_How to complete this task_
For the entries below, report every line that includes the word "users".

_Extracted information_
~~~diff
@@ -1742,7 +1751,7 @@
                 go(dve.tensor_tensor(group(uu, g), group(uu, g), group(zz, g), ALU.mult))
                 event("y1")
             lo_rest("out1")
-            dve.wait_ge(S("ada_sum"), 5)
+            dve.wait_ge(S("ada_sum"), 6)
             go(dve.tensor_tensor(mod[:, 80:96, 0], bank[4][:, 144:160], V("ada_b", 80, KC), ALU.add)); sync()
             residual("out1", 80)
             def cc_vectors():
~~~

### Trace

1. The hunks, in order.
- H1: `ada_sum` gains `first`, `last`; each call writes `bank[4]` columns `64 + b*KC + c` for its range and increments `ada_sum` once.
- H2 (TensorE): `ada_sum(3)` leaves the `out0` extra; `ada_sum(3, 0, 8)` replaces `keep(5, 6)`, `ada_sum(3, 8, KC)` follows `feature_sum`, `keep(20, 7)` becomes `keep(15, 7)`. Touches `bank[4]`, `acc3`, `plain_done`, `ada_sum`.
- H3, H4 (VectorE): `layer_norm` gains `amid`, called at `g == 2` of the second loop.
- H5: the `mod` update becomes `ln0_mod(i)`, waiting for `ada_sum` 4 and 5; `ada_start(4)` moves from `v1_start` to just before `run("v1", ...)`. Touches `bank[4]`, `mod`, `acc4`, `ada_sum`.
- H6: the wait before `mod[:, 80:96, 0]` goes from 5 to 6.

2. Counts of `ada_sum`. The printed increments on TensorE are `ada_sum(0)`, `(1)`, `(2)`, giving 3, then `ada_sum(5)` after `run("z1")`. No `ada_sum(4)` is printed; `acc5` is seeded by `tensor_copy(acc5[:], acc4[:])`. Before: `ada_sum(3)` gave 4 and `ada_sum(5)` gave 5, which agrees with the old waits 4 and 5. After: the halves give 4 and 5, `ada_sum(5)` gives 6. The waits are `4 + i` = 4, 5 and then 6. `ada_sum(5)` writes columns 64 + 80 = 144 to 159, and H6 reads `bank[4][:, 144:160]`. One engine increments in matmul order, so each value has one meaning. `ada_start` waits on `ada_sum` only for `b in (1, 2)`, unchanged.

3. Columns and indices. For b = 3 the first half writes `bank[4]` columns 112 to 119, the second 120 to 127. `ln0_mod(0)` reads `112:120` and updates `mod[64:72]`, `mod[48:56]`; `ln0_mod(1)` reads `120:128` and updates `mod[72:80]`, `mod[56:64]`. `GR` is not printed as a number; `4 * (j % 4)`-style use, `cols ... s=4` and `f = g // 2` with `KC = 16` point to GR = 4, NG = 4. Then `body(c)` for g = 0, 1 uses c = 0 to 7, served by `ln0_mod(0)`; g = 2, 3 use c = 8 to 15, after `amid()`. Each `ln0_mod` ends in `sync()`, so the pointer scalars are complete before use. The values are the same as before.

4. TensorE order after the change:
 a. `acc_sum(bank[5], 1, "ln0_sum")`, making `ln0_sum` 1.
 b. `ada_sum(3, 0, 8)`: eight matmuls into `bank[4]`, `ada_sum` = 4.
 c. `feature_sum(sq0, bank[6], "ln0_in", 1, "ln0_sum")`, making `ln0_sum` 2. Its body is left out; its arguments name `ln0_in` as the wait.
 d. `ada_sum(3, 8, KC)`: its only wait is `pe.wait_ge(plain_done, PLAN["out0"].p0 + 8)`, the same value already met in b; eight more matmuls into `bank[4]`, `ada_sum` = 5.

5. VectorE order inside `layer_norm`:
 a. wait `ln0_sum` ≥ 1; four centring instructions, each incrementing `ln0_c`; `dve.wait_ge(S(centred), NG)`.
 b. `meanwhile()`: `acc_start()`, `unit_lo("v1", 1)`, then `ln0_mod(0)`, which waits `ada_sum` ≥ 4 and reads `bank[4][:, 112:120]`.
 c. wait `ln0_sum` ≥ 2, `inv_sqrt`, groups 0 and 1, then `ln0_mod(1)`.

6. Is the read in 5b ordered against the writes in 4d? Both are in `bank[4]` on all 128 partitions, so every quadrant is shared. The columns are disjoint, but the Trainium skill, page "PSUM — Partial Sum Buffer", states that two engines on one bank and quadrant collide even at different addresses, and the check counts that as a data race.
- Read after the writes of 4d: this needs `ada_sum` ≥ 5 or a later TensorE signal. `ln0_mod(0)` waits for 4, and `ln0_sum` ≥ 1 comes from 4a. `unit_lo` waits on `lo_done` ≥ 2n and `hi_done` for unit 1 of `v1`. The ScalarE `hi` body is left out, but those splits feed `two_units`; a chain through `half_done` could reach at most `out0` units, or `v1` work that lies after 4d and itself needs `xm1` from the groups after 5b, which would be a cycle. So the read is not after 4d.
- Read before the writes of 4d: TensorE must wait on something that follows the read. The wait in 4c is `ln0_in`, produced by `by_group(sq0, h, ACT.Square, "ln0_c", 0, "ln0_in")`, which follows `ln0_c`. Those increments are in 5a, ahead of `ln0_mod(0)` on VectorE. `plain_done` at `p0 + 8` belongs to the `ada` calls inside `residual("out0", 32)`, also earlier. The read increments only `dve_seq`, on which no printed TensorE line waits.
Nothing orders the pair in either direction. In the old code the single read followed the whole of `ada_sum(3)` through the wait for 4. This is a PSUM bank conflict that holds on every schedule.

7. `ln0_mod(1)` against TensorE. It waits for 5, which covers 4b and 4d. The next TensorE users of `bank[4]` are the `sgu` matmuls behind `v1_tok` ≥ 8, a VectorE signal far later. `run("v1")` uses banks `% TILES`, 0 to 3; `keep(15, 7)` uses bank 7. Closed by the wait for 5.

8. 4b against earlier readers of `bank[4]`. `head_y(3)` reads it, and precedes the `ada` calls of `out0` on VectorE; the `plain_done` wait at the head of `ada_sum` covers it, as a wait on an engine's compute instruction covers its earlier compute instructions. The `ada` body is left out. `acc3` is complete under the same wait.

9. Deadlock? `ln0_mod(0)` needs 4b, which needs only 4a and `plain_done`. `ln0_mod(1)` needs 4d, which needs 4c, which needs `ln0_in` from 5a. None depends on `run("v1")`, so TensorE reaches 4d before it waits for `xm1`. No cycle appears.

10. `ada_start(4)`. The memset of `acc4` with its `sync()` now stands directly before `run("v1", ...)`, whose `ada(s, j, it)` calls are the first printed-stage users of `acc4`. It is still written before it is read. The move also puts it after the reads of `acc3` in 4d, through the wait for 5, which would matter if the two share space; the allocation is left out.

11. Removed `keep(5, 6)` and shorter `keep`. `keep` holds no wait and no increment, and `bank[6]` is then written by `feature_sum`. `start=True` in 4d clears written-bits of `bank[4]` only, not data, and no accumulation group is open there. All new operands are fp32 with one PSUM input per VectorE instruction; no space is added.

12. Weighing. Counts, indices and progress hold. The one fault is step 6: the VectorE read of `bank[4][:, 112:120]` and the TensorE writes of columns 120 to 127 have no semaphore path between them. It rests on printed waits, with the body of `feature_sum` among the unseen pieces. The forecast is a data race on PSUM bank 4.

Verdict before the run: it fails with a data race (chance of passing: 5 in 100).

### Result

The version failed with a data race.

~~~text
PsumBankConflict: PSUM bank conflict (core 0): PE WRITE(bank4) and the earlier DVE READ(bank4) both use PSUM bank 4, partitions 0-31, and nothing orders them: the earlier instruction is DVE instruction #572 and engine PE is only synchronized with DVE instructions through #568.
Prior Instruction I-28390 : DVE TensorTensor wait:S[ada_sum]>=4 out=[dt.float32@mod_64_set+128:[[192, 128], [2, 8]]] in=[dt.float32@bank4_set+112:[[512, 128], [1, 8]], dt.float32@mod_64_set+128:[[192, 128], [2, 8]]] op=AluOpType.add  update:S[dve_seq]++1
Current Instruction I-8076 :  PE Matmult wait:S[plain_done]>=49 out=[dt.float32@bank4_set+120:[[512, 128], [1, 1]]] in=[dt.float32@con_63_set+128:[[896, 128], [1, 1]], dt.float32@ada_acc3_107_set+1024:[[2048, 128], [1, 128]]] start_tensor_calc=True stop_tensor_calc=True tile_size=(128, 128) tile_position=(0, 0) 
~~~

_Problem solution_
7. `ln0_mod(1)` against TensorE. It waits for 5, which covers 4b and 4d. The next TensorE users of `bank[4]` are the `sgu` matmuls behind `v1_tok` ≥ 8, a VectorE signal far later. `run("v1")` uses banks `% TILES`, 0 to 3; `keep(15, 7)` uses bank 7. Closed by the wait for 5.
10. `ada_start(4)`. The memset of `acc4` with its `sync()` now stands directly before `run("v1", ...)`, whose `ada(s, j, it)` calls are the first printed-stage users of `acc4`. It is still written before it is read. The move also puts it after the reads of `acc3` in 4d, through the wait for 5, which would matter if the two share space; the allocation is left out.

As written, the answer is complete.